• _PROBLEM DESCRIPTION_
The entries below hold a line with "R = c.factor(state, between(fill))" and a line with "c.bg.add(factors())". Return those lines and all that lie between them, exactly and only.

• _SOURCE RECORDS_
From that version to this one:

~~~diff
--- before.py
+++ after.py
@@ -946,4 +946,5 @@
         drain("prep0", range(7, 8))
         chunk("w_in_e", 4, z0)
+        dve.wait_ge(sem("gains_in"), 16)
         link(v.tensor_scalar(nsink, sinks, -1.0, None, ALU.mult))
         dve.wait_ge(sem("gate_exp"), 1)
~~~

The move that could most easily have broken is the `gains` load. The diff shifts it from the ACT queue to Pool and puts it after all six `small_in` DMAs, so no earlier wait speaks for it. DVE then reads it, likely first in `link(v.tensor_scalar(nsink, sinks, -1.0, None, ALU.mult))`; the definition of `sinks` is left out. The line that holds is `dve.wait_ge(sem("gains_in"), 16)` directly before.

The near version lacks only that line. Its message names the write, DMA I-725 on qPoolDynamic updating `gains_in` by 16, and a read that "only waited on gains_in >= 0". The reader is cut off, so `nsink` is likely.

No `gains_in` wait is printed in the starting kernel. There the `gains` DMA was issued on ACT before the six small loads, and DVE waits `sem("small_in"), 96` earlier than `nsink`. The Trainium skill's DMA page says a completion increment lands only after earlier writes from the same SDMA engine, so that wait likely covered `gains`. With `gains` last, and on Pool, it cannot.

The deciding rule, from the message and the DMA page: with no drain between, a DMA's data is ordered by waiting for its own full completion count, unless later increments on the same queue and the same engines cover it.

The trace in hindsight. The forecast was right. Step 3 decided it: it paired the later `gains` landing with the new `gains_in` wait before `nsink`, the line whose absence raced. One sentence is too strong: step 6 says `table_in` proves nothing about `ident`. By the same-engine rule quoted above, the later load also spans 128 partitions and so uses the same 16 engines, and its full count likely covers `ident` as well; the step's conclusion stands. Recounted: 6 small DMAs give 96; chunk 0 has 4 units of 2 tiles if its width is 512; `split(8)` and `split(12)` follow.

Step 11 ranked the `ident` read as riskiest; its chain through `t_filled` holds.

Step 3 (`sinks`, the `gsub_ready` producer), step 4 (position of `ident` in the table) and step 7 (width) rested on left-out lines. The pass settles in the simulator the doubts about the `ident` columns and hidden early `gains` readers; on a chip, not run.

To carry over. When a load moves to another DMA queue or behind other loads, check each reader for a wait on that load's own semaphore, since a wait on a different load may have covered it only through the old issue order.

==

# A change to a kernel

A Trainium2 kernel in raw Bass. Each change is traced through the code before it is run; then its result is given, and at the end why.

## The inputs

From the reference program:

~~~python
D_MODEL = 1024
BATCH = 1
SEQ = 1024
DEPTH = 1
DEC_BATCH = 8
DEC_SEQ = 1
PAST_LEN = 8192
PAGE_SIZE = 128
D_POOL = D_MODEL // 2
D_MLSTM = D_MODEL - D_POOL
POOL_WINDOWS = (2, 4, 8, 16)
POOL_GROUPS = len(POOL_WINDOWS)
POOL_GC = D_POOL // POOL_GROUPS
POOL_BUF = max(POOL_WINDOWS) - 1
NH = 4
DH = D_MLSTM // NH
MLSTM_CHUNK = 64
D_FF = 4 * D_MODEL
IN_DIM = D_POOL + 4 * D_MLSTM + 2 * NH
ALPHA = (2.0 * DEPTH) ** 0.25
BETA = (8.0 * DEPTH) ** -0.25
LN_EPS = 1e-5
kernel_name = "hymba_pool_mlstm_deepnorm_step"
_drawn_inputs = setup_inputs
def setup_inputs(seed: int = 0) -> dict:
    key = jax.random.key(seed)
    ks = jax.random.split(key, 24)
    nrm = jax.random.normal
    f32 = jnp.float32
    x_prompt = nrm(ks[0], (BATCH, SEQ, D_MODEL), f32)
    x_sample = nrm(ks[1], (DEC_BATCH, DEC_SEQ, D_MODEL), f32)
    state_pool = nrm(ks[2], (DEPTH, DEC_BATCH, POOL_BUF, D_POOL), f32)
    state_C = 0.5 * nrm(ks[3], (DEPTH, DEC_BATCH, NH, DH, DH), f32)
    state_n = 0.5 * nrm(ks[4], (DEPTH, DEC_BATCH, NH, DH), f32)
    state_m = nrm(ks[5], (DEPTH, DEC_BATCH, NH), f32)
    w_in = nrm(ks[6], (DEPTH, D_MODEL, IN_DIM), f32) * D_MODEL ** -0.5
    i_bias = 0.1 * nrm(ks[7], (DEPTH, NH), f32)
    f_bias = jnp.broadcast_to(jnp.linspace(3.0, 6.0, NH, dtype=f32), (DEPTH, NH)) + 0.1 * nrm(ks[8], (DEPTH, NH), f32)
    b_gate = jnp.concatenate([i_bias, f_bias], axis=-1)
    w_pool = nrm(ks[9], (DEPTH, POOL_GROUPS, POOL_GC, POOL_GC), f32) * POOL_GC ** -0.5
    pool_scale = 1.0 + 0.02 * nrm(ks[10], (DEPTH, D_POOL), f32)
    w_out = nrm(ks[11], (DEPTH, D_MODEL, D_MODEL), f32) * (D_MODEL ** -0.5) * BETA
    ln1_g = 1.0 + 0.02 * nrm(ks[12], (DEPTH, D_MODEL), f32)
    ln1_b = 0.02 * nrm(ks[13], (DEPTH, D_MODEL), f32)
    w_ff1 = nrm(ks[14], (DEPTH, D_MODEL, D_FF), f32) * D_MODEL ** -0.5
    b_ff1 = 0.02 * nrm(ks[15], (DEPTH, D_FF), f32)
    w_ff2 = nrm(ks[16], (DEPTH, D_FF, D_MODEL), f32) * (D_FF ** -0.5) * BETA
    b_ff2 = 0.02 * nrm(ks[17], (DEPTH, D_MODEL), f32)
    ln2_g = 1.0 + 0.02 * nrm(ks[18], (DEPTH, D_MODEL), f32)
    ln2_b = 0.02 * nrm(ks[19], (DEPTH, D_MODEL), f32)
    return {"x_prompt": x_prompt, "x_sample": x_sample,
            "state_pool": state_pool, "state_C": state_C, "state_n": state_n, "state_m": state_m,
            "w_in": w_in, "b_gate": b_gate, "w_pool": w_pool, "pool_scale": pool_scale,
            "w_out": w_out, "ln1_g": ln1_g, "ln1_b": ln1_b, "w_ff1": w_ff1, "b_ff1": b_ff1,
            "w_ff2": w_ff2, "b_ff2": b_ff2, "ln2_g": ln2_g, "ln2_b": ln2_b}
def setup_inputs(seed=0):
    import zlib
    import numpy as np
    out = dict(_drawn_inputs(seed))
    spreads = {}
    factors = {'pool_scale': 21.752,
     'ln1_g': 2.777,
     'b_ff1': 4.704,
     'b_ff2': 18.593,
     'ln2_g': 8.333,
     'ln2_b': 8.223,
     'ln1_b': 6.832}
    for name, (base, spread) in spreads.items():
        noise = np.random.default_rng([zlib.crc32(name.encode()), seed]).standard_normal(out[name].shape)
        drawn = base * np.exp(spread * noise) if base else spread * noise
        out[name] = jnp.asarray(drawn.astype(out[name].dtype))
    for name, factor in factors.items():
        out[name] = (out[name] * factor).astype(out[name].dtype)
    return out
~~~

--

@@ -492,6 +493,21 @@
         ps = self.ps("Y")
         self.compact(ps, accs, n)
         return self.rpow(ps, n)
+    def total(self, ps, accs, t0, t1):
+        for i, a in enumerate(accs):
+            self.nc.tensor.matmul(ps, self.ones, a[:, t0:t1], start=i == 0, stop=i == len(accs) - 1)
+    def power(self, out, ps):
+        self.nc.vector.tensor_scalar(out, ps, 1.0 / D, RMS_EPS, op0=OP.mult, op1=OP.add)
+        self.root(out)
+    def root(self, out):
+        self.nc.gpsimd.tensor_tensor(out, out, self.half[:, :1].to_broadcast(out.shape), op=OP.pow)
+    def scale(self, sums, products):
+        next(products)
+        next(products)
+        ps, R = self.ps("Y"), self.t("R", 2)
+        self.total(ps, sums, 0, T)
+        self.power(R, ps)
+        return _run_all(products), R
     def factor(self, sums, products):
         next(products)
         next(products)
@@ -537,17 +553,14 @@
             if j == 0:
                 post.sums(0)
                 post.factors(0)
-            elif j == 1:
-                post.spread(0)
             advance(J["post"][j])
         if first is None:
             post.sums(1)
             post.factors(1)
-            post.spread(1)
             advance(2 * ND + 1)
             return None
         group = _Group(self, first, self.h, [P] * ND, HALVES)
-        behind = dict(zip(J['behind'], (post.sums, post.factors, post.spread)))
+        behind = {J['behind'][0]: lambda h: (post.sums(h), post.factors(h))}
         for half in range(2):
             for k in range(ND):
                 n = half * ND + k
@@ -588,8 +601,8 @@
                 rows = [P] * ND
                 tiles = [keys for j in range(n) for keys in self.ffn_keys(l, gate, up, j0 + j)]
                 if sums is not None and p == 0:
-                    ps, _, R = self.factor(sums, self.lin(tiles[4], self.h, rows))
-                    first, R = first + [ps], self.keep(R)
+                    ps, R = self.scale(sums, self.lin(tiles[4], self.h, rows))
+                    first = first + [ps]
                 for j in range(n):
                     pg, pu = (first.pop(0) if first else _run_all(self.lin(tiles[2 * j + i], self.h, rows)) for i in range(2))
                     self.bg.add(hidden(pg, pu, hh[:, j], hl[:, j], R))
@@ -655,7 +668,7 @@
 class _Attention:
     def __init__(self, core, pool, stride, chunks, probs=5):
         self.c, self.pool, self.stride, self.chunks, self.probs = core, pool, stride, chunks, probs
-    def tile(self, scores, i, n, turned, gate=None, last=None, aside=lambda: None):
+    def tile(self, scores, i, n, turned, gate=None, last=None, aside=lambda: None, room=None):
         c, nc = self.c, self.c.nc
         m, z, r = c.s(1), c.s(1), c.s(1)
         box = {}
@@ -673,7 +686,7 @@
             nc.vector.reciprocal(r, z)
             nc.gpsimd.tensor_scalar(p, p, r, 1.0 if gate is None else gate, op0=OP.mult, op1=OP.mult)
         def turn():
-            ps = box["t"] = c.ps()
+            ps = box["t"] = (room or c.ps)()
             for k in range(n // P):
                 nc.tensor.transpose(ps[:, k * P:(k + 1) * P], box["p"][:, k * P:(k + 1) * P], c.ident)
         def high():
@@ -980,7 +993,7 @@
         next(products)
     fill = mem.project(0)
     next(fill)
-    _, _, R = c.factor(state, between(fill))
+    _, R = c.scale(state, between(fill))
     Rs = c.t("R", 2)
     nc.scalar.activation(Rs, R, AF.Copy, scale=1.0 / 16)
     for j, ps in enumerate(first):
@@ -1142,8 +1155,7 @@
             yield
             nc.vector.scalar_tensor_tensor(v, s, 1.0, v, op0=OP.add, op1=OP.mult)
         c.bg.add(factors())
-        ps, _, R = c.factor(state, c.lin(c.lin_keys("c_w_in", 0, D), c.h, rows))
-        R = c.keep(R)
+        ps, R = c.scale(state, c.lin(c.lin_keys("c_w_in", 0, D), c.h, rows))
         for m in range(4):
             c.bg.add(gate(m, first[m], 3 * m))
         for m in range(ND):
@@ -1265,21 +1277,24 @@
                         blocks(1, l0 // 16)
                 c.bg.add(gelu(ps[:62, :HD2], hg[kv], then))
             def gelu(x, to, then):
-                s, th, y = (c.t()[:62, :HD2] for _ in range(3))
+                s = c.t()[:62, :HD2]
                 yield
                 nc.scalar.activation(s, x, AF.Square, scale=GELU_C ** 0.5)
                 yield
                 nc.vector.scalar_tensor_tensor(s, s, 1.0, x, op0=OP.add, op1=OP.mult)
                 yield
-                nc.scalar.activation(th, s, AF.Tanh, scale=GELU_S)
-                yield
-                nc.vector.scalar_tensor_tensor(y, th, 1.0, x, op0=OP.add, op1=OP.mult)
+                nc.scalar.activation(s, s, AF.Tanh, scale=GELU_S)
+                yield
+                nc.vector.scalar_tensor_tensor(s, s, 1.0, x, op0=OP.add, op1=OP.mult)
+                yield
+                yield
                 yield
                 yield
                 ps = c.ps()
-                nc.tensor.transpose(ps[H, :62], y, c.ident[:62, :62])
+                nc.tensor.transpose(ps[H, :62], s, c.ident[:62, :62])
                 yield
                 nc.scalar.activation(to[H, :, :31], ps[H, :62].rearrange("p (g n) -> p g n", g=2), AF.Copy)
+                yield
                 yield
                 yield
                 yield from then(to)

• _OUTPUT BELOW_
-    _, _, R = c.factor(state, between(fill))
+    _, R = c.scale(state, between(fill))
     Rs = c.t("R", 2)
     nc.scalar.activation(Rs, R, AF.Copy, scale=1.0 / 16)
     for j, ps in enumerate(first):
@@ -1142,8 +1155,7 @@
             yield
             nc.vector.scalar_tensor_tensor(v, s, 1.0, v, op0=OP.add, op1=OP.mult)
         c.bg.add(factors())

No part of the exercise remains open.